Task description:
Check every line of the entries for "holds", and copy the lines that hold it.

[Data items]

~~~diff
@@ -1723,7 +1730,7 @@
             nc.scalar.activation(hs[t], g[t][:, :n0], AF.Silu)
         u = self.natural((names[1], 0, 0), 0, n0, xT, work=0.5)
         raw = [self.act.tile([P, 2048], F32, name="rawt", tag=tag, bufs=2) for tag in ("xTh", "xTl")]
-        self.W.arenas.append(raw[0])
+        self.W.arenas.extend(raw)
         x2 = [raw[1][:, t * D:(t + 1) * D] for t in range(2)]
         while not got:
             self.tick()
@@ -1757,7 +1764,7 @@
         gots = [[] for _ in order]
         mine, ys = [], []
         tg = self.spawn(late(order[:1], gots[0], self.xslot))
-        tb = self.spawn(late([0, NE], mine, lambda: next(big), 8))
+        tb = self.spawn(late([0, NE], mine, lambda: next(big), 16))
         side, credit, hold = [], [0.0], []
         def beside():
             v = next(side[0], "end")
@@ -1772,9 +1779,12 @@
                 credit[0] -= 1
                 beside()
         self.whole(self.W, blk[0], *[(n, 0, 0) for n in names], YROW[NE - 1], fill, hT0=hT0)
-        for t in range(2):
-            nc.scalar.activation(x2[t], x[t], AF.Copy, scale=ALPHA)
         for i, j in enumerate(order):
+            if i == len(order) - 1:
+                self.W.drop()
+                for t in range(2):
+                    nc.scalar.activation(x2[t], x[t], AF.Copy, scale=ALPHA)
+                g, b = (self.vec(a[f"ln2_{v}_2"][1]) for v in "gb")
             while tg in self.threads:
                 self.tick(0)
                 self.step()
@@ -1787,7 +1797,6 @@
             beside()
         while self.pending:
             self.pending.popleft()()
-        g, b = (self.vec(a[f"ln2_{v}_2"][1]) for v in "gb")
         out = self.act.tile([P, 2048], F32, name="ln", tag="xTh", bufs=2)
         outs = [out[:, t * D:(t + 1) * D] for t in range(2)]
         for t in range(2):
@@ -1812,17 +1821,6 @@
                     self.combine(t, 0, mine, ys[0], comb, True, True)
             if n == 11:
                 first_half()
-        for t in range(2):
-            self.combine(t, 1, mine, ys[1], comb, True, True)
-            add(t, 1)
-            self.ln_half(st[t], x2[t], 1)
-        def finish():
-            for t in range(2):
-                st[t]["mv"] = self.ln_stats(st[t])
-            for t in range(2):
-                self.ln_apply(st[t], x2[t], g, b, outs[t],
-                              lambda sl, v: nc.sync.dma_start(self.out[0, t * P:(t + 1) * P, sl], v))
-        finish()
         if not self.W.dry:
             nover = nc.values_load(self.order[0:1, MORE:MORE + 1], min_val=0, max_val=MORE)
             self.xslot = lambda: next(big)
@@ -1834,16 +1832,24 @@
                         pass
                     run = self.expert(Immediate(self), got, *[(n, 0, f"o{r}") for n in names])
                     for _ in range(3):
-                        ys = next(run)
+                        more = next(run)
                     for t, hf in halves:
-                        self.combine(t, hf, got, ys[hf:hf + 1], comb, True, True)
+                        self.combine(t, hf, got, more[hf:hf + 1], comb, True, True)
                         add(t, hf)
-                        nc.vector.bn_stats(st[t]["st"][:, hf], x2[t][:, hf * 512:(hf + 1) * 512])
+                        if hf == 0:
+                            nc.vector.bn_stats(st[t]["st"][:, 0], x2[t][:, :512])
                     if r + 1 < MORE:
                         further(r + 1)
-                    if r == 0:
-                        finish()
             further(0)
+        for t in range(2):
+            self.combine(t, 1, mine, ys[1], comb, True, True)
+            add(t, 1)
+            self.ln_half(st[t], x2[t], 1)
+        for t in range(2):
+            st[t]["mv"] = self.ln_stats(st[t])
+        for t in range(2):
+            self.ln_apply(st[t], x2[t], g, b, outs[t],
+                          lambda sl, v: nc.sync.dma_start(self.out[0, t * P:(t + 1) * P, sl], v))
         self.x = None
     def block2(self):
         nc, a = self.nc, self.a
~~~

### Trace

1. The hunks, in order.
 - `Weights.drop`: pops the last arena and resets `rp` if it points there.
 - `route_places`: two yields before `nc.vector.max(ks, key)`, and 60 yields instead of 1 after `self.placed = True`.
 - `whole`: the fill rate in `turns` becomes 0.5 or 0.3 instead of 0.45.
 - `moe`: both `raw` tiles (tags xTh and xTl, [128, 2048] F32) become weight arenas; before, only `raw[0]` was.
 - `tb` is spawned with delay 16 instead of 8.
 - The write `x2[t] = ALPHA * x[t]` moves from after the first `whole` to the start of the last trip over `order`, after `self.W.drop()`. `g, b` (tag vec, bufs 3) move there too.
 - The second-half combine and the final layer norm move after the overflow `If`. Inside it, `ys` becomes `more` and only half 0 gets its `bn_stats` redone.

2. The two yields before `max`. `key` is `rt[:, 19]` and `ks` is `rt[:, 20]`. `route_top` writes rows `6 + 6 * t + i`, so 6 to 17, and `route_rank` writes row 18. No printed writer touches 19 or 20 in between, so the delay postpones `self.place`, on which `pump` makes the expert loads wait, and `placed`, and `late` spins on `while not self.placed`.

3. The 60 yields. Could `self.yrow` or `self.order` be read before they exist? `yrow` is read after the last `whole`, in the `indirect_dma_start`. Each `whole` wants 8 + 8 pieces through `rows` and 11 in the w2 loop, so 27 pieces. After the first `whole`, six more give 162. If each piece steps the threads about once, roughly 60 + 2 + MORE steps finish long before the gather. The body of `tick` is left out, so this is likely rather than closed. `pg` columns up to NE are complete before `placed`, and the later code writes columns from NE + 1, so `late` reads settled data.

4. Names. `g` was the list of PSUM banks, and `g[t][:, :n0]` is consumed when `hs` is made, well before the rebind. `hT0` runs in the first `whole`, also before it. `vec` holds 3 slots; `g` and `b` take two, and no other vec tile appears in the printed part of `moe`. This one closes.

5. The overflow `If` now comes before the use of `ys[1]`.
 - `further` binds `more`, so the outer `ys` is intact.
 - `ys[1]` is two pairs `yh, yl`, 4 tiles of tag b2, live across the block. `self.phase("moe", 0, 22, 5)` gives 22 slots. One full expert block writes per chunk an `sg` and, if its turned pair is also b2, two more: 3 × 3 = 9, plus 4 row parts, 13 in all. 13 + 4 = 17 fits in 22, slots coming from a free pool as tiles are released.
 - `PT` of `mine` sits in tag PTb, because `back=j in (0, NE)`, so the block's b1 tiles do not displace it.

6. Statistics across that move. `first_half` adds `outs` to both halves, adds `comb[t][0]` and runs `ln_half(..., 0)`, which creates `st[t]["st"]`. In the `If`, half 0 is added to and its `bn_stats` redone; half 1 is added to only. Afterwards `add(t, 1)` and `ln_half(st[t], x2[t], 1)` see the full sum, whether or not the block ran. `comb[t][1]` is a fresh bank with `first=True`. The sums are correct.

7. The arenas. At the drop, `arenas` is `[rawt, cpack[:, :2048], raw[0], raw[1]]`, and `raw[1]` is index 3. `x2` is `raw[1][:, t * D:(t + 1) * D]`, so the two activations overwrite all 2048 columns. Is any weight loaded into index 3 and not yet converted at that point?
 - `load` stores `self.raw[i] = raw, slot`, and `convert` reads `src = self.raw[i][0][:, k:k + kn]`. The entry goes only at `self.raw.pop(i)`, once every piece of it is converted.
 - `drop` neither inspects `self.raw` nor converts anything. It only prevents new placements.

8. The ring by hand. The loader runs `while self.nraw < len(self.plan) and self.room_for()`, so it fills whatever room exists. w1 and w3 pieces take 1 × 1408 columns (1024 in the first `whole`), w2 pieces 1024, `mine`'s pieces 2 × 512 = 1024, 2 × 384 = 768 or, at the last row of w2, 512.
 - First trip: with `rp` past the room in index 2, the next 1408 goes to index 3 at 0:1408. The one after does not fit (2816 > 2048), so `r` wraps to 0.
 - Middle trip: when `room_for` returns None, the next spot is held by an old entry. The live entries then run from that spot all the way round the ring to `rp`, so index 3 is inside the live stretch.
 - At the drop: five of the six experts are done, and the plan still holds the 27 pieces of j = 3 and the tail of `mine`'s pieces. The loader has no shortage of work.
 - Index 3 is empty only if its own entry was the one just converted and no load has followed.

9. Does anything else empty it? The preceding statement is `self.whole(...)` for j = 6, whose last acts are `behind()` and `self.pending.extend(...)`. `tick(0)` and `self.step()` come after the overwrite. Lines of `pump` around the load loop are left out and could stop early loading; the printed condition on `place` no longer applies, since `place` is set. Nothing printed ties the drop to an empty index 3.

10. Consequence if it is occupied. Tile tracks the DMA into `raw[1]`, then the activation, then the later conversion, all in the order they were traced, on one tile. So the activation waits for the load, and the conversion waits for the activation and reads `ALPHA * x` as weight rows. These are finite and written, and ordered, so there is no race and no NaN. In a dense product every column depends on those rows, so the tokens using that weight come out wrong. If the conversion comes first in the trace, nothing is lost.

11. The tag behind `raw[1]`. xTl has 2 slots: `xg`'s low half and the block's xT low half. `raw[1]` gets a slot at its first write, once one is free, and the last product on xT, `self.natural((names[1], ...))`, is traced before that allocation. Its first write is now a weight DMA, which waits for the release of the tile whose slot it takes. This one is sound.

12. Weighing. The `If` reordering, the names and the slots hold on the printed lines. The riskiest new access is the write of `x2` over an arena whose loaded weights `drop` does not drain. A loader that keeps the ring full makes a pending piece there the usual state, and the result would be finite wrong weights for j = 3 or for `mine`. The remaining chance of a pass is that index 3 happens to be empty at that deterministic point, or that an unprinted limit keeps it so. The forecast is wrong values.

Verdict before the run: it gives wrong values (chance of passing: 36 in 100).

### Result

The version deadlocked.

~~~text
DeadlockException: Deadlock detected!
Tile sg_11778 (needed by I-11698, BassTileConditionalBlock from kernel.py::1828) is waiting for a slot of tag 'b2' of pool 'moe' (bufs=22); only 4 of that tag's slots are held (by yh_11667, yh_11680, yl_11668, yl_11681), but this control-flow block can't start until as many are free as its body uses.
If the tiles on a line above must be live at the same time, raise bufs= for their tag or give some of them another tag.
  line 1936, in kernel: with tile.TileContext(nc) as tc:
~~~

Solution below:
4. Names. `g` was the list of PSUM banks, and `g[t][:, :n0]` is consumed when `hs` is made, well before the rebind. `hT0` runs in the first `whole`, also before it. `vec` holds 3 slots; `g` and `b` take two, and no other vec tile appears in the printed part of `moe`. This one closes.
 - At the drop: five of the six experts are done, and the plan still holds the 27 pieces of j = 3 and the tail of `mine`'s pieces. The loader has no shortage of work.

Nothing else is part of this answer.